▶ [Problem requirements]
Each line below that includes the word "overlap" is to be reported.

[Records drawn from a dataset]
· · · ·

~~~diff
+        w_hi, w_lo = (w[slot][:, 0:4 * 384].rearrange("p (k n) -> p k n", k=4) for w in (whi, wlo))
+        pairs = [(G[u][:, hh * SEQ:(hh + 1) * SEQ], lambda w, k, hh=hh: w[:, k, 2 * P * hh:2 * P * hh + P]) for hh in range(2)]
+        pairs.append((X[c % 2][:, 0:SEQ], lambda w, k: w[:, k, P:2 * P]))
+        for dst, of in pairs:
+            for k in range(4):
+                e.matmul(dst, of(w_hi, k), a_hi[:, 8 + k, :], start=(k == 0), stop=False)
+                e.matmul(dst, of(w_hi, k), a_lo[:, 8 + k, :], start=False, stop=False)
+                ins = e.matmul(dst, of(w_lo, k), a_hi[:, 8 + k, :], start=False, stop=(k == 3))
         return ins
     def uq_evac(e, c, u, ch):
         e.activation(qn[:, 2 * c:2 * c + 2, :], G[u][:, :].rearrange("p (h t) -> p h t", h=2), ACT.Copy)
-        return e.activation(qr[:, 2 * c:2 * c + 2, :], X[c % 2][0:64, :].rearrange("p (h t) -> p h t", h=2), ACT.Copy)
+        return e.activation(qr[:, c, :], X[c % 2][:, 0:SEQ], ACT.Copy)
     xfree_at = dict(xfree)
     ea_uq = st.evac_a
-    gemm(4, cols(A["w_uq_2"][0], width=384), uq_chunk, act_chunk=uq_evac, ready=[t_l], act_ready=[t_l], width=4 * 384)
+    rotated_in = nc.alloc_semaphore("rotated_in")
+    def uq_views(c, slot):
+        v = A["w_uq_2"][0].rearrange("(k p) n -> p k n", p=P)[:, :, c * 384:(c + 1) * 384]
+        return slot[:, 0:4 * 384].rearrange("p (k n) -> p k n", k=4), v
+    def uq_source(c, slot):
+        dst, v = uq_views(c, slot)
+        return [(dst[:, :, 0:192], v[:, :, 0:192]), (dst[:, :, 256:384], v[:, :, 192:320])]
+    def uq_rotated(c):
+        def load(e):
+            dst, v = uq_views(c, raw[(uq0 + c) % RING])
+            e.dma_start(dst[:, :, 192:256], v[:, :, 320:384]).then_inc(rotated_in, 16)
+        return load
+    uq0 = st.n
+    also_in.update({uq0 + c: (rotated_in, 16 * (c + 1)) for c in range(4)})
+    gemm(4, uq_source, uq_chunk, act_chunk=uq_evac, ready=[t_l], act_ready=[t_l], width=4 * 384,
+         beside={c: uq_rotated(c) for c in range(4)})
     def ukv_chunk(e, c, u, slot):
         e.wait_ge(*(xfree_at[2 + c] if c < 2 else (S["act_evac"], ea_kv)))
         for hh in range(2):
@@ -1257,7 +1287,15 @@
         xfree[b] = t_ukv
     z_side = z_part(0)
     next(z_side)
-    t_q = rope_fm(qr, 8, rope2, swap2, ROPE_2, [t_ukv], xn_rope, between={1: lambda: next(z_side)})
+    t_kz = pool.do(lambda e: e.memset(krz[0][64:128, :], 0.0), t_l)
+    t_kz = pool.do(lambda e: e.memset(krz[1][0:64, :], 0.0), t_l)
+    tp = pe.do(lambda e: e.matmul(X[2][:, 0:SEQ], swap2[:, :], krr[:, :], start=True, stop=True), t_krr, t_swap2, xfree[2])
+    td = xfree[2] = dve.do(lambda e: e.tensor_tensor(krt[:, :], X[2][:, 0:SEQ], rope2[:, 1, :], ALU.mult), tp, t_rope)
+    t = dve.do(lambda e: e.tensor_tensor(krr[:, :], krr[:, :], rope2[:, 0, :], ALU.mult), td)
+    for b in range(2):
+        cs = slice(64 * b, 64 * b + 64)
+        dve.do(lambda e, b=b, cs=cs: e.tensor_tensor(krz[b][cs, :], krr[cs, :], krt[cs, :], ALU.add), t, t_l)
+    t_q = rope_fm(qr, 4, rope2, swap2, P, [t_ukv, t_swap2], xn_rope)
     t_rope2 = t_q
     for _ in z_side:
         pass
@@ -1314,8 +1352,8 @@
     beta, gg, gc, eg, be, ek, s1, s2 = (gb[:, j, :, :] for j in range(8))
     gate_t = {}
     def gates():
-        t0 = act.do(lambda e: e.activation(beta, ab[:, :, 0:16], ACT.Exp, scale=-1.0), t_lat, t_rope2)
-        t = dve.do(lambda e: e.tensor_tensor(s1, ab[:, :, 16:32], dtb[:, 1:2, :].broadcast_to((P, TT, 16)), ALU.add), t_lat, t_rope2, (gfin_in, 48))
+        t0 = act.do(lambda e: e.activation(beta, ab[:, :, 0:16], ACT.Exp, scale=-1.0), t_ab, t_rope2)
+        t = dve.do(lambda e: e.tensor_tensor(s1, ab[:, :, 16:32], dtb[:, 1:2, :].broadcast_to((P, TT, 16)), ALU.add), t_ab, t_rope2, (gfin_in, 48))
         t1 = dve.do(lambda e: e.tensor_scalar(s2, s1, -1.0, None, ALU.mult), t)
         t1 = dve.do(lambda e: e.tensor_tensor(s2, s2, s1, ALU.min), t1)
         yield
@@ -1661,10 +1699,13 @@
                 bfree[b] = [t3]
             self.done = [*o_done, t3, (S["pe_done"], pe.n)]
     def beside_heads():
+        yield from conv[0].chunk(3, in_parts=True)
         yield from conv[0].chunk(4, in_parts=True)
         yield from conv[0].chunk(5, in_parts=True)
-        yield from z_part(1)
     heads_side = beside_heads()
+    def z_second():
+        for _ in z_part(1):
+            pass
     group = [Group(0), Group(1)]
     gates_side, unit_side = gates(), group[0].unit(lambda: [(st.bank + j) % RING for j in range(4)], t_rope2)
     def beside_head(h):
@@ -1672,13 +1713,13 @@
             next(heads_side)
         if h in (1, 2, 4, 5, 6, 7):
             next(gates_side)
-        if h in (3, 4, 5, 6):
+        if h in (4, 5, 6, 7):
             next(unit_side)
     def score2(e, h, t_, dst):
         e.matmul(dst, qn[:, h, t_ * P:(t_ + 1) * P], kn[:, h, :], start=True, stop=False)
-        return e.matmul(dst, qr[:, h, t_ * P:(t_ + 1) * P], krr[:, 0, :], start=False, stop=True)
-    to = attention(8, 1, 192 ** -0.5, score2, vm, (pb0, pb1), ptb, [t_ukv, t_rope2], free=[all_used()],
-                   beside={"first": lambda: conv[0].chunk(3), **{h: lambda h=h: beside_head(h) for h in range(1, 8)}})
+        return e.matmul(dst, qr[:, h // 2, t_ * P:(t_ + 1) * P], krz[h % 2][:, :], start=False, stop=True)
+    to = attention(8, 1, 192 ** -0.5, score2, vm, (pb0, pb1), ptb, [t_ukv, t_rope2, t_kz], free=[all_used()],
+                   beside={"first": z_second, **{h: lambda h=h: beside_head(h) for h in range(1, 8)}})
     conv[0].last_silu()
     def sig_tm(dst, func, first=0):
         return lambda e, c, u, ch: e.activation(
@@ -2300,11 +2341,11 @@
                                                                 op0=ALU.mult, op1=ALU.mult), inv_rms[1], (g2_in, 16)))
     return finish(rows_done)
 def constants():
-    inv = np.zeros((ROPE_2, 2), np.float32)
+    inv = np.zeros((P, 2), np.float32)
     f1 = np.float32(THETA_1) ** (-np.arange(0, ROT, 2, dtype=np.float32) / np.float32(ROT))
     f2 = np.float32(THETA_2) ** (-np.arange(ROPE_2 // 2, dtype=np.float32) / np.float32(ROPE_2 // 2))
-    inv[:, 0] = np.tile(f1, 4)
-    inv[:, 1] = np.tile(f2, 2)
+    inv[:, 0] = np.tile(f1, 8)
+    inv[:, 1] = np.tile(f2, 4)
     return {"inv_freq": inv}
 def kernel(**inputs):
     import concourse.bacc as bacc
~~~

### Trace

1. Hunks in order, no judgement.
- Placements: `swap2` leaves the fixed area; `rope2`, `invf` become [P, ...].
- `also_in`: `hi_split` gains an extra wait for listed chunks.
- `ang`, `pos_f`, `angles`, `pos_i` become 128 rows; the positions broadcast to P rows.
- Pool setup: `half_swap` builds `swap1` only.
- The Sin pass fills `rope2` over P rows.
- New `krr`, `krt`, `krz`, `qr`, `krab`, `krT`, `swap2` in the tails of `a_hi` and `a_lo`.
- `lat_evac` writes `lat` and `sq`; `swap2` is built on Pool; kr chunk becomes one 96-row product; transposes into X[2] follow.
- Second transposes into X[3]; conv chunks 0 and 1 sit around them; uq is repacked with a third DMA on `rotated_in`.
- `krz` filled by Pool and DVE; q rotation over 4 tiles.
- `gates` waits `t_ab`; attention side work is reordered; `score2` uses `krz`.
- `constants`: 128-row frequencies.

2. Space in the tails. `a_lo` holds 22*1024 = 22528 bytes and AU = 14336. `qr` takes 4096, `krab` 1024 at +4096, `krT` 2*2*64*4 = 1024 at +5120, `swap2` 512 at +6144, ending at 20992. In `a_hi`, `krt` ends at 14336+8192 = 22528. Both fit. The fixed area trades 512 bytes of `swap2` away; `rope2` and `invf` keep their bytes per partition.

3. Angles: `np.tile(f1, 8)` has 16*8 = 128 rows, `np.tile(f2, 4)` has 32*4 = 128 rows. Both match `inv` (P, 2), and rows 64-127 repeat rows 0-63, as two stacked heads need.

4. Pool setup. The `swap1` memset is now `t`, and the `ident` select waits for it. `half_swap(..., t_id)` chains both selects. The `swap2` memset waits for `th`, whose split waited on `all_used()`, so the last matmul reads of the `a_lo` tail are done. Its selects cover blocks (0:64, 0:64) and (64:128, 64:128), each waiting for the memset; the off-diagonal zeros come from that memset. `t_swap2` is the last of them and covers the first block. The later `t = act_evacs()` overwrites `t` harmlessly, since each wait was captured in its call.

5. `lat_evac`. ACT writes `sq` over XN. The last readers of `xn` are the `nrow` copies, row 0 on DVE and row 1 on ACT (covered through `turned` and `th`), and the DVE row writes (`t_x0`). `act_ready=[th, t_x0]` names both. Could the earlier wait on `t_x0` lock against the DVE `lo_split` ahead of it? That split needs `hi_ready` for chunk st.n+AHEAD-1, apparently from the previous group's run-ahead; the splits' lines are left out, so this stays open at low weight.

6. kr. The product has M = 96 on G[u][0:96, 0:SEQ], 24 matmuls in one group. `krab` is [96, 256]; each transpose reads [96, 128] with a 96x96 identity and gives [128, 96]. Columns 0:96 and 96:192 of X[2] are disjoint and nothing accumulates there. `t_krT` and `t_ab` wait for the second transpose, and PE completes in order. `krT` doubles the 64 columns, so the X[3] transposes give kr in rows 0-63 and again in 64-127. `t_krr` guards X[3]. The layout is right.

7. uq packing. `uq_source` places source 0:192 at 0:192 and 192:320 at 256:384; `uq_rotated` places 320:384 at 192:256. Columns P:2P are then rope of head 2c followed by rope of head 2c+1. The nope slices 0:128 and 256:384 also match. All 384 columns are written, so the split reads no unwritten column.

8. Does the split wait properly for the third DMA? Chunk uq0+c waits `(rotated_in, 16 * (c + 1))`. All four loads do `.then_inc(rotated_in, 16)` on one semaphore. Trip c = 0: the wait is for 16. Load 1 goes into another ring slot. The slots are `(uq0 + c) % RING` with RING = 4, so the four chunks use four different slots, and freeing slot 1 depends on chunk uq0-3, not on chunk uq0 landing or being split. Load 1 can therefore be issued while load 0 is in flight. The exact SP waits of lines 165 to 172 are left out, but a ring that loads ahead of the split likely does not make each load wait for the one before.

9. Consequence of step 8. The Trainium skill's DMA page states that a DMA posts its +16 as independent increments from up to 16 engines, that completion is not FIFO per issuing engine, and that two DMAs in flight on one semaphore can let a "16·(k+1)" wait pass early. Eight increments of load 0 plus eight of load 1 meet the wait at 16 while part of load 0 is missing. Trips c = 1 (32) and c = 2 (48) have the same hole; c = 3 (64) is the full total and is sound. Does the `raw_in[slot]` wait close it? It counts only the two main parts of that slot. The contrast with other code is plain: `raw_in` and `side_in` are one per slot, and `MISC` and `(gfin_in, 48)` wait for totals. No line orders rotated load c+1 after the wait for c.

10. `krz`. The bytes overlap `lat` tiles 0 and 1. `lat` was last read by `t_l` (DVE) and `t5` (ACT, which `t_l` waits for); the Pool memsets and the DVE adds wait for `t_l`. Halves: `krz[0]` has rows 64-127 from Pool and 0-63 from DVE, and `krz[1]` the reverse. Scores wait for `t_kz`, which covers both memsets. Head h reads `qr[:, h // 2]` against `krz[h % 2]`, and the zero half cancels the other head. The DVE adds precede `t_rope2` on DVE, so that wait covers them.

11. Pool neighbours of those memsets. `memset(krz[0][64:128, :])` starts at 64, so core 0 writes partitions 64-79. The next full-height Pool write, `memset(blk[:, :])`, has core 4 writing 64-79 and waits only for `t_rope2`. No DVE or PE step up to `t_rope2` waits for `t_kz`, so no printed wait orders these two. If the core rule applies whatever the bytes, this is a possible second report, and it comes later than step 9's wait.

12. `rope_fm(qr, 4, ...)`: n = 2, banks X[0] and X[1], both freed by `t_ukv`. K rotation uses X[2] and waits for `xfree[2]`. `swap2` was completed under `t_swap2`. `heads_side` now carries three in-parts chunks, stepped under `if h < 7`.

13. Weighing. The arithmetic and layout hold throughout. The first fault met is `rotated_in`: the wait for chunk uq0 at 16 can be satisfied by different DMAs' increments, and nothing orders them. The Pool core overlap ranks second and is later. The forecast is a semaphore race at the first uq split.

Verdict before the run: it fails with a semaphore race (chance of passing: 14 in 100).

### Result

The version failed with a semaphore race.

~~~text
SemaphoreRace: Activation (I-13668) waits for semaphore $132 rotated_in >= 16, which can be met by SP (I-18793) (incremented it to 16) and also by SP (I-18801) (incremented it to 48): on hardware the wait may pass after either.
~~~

· · · ·

▶ [Task solution]
10. `krz`. The bytes overlap `lat` tiles 0 and 1. `lat` was last read by `t_l` (DVE) and `t5` (ACT, which `t_l` waits for); the Pool memsets and the DVE adds wait for `t_l`. Halves: `krz[0]` has rows 64-127 from Pool and 0-63 from DVE, and `krz[1]` the reverse. Scores wait for `t_kz`, which covers both memsets. Head h reads `qr[:, h // 2]` against `krz[h % 2]`, and the zero half cancels the other head. The DVE adds precede `t_rope2` on DVE, so that wait covers them.
13. Weighing. The arithmetic and layout hold throughout. The first fault met is `rotated_in`: the wait for chunk uq0 at 16 can be satisfied by different DMAs' increments, and nothing orders them. The Pool core overlap ranks second and is later. The forecast is a semaphore race at the first uq split.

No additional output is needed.